(Data for this exercise begins)
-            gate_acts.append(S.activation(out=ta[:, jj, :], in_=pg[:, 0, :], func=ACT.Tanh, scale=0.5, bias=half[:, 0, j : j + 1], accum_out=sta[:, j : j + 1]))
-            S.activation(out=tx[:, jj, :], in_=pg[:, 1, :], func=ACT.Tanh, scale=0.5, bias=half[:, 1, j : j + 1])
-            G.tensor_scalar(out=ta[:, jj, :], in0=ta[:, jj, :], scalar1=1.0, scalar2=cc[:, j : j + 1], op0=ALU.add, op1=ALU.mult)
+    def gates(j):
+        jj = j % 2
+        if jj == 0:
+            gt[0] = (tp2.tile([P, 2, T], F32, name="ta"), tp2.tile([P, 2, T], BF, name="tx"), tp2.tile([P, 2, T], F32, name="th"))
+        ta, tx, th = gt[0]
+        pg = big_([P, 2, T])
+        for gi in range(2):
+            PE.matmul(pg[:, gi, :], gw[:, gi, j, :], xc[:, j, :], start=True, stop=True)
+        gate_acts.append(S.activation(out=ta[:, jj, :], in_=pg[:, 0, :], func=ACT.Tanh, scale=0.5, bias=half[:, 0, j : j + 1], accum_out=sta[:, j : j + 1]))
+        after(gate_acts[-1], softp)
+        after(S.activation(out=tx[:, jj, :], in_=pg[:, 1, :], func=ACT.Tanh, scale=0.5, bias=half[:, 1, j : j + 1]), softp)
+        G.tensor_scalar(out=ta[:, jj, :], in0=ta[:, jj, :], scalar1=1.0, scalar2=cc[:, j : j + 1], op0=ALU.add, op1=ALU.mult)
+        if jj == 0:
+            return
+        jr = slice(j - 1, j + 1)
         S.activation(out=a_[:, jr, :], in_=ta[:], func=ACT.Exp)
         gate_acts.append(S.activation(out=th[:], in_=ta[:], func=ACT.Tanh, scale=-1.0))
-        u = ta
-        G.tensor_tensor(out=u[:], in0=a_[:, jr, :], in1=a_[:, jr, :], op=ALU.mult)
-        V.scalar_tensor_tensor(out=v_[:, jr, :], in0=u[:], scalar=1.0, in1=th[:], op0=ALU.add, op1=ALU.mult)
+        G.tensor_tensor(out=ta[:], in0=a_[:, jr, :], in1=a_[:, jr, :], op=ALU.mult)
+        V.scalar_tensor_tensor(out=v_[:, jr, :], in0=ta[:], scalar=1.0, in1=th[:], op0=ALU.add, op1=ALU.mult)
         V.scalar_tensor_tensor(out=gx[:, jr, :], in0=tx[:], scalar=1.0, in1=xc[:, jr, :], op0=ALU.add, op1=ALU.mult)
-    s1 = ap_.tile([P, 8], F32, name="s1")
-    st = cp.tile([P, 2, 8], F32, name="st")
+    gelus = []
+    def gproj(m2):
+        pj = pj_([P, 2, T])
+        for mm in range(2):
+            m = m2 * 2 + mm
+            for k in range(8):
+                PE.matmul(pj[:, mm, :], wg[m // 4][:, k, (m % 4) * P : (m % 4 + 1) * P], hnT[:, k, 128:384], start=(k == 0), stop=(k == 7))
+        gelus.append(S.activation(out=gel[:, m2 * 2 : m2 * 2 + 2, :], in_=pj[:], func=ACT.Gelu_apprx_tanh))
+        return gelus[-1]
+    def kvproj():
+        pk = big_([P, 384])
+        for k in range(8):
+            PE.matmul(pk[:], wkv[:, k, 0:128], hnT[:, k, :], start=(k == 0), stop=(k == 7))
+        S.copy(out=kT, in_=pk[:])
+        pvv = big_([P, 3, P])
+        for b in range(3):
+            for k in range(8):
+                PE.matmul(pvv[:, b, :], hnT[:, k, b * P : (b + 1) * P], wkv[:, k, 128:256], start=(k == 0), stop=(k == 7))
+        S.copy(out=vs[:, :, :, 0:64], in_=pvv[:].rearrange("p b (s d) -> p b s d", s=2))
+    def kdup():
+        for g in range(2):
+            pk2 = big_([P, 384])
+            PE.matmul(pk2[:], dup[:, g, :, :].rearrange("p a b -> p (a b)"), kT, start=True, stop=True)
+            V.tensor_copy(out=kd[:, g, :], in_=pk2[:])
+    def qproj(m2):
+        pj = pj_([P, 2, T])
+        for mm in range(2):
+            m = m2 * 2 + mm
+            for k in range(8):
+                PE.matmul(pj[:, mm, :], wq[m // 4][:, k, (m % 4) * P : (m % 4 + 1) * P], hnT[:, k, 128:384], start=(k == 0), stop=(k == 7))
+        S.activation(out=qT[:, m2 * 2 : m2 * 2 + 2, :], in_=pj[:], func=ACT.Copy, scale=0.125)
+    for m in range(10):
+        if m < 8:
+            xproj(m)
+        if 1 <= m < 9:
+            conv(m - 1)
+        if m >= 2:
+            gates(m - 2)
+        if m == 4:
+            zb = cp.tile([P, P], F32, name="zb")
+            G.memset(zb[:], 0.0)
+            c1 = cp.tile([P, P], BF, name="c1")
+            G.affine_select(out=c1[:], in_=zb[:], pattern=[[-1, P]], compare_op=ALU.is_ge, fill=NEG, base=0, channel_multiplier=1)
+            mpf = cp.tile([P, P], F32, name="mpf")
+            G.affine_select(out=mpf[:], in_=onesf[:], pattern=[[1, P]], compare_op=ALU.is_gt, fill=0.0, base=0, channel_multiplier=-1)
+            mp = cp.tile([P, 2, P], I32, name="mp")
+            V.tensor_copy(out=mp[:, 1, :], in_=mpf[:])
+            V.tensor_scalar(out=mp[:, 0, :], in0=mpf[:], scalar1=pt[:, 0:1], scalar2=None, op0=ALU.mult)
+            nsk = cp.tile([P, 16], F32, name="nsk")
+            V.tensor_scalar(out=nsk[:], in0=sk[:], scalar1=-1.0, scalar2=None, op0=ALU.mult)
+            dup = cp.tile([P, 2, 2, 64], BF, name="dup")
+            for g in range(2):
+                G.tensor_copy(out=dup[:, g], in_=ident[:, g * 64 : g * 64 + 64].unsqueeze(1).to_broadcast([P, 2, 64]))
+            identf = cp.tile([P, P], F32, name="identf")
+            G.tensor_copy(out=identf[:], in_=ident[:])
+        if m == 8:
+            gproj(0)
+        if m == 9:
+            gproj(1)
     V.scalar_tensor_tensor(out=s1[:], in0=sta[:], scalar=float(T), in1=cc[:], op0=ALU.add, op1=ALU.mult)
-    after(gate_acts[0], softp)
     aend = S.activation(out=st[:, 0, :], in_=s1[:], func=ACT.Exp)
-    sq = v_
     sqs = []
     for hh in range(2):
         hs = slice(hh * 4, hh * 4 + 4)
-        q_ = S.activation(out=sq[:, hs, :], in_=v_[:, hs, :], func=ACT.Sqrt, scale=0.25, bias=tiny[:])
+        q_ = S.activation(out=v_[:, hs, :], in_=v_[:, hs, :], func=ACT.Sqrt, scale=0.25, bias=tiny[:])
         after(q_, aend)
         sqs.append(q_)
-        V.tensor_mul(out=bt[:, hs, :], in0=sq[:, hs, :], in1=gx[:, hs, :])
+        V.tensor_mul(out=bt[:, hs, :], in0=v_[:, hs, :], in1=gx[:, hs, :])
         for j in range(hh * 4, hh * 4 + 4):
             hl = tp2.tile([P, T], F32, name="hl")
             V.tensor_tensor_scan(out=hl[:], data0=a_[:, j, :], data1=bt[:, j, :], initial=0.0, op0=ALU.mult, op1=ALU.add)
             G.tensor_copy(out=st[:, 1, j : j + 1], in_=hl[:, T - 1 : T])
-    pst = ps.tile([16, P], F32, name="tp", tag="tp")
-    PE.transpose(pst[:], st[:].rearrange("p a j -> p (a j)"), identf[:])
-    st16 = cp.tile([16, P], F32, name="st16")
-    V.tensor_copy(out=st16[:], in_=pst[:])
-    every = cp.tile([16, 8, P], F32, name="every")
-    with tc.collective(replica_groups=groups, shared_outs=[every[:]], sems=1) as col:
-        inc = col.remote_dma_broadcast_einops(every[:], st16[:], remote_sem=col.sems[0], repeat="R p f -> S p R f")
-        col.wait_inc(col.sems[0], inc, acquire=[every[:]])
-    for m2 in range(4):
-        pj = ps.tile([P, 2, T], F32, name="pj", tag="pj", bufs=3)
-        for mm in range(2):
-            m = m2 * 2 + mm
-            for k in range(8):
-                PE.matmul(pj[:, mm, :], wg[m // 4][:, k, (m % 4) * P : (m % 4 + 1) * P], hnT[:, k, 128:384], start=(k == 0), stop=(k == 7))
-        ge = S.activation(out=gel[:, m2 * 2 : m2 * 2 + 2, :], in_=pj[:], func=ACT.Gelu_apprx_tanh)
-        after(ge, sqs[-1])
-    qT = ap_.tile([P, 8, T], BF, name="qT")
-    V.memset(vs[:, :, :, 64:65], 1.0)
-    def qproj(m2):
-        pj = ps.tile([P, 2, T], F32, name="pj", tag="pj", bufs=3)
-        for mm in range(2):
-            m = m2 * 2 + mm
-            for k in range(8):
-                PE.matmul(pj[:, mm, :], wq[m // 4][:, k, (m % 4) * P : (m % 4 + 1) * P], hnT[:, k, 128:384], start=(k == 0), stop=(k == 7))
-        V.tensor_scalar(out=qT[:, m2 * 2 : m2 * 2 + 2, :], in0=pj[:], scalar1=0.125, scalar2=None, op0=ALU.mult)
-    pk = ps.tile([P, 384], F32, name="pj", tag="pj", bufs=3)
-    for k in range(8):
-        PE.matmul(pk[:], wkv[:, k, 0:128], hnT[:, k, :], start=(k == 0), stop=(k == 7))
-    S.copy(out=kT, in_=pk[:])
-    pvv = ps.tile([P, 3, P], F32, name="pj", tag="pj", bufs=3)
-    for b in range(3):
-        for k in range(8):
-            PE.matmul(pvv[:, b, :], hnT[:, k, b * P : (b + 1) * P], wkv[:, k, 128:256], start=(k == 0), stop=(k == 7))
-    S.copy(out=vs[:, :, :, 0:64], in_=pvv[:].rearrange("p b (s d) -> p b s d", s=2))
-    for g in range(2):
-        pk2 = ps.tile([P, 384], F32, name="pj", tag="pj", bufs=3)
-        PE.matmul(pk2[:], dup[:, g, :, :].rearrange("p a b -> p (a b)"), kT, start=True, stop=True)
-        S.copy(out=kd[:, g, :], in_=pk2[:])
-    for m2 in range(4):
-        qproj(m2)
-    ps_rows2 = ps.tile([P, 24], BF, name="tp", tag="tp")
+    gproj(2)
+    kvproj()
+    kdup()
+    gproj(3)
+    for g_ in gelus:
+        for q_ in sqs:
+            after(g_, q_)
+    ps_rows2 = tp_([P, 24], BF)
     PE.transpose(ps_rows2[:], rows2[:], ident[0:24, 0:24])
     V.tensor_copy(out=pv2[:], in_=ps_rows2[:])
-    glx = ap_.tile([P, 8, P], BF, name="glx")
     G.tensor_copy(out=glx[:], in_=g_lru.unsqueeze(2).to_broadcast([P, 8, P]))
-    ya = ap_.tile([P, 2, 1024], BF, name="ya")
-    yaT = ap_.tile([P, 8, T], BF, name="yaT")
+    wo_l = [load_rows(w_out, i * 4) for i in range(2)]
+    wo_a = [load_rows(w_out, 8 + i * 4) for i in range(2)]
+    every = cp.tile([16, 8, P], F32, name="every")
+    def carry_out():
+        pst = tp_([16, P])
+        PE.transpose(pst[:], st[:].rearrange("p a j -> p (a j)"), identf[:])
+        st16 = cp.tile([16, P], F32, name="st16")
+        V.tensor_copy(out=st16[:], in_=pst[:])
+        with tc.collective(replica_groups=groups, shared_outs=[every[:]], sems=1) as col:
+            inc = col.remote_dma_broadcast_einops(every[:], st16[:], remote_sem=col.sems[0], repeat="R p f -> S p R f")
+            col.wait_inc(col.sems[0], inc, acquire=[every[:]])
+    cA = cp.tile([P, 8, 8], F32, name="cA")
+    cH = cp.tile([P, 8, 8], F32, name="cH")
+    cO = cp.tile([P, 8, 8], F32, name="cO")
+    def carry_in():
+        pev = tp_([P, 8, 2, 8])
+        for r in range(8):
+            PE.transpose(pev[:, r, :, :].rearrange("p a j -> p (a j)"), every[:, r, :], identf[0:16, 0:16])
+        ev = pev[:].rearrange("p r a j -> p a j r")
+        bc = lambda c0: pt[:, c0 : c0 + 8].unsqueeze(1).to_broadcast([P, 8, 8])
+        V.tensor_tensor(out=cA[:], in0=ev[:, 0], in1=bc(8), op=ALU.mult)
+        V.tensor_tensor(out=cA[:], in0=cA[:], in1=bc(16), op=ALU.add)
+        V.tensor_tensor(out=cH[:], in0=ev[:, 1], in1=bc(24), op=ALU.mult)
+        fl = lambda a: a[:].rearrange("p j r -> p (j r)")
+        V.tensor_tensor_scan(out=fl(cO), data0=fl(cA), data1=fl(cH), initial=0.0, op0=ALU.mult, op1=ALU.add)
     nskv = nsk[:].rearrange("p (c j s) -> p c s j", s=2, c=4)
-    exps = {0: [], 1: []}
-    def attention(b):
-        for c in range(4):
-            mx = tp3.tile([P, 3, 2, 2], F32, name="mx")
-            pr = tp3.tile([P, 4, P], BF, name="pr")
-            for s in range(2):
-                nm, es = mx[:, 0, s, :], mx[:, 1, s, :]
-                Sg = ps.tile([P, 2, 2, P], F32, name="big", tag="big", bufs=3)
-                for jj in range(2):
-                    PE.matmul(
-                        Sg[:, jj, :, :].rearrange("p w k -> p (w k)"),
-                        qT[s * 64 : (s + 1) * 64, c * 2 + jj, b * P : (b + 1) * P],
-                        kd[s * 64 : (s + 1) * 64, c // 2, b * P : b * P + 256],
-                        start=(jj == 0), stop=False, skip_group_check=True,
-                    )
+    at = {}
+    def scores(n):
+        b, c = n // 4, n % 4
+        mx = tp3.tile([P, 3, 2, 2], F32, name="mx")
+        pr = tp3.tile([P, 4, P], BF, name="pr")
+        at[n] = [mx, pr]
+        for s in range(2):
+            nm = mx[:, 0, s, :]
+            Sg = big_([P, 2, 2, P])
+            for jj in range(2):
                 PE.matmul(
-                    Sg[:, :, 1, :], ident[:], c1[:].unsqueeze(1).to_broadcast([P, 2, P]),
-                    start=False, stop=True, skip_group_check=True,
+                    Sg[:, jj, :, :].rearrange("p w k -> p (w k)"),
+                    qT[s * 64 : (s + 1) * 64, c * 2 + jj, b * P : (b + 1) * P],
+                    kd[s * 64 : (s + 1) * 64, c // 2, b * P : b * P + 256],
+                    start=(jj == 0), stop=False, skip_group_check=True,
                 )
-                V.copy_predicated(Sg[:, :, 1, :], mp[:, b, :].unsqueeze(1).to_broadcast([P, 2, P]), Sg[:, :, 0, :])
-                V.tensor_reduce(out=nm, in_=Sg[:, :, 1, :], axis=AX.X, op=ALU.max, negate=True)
(Data for this exercise ends)
(Data for this exercise begins)
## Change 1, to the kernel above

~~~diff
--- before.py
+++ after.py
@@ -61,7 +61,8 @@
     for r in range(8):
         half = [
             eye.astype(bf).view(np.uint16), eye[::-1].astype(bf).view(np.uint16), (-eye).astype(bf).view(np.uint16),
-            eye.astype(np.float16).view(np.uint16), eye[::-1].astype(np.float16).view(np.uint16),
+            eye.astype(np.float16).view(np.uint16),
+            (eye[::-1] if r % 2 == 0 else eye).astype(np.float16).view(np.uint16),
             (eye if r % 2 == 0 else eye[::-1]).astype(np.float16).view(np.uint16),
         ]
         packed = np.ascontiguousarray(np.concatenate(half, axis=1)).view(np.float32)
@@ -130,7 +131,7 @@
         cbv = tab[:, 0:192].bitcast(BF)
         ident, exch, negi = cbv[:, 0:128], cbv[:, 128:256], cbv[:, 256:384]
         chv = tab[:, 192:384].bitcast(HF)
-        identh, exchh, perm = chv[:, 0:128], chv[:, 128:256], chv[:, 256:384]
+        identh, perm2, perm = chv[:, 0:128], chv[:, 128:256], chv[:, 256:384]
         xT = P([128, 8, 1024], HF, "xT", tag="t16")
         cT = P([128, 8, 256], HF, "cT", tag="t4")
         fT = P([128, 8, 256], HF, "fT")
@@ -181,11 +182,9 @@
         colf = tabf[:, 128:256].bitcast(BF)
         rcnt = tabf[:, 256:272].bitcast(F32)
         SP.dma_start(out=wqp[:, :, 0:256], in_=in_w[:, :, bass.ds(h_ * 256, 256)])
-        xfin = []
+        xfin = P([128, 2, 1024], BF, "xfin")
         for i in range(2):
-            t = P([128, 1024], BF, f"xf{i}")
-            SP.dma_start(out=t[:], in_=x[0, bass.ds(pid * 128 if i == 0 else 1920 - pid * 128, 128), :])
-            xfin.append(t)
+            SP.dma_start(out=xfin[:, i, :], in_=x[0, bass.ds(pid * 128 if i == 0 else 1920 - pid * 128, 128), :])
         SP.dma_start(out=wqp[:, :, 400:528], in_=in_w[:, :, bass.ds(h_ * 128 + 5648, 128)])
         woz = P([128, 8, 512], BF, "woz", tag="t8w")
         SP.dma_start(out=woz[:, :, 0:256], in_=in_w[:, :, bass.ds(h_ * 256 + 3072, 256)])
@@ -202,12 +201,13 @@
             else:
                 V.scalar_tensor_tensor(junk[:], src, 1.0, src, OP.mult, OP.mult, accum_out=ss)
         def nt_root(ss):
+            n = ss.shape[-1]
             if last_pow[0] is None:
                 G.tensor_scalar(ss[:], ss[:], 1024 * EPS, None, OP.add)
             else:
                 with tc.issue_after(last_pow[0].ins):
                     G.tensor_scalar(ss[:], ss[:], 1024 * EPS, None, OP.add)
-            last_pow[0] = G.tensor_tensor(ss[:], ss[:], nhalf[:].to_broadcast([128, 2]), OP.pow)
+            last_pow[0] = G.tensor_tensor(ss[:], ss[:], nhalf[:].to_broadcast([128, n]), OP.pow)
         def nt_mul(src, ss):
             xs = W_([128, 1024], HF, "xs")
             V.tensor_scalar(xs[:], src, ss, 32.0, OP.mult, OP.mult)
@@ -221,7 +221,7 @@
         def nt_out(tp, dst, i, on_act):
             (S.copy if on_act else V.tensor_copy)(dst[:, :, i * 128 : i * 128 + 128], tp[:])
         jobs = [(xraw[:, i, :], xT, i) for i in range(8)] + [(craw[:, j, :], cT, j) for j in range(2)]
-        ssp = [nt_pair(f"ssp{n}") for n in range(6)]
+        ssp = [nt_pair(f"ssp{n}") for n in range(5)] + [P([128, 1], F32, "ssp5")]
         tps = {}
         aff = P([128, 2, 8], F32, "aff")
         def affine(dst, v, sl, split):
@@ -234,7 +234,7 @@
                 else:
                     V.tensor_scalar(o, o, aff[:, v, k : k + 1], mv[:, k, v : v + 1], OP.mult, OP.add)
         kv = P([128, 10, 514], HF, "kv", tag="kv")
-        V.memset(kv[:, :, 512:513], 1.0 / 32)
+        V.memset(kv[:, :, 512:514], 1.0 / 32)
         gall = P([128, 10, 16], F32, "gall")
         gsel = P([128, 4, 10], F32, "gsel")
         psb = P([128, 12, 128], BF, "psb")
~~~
(Data for this exercise ends)
Reproduce only the lines above spanning from the line containing "cbv = tab[:, 0:192].bitcast(BF)" through the line containing "identh, perm2, perm", word for word.

         cbv = tab[:, 0:192].bitcast(BF)
         ident, exch, negi = cbv[:, 0:128], cbv[:, 128:256], cbv[:, 256:384]
         chv = tab[:, 192:384].bitcast(HF)
-        identh, exchh, perm = chv[:, 0:128], chv[:, 128:256], chv[:, 256:384]
+        identh, perm2, perm = chv[:, 0:128], chv[:, 128:256], chv[:, 256:384]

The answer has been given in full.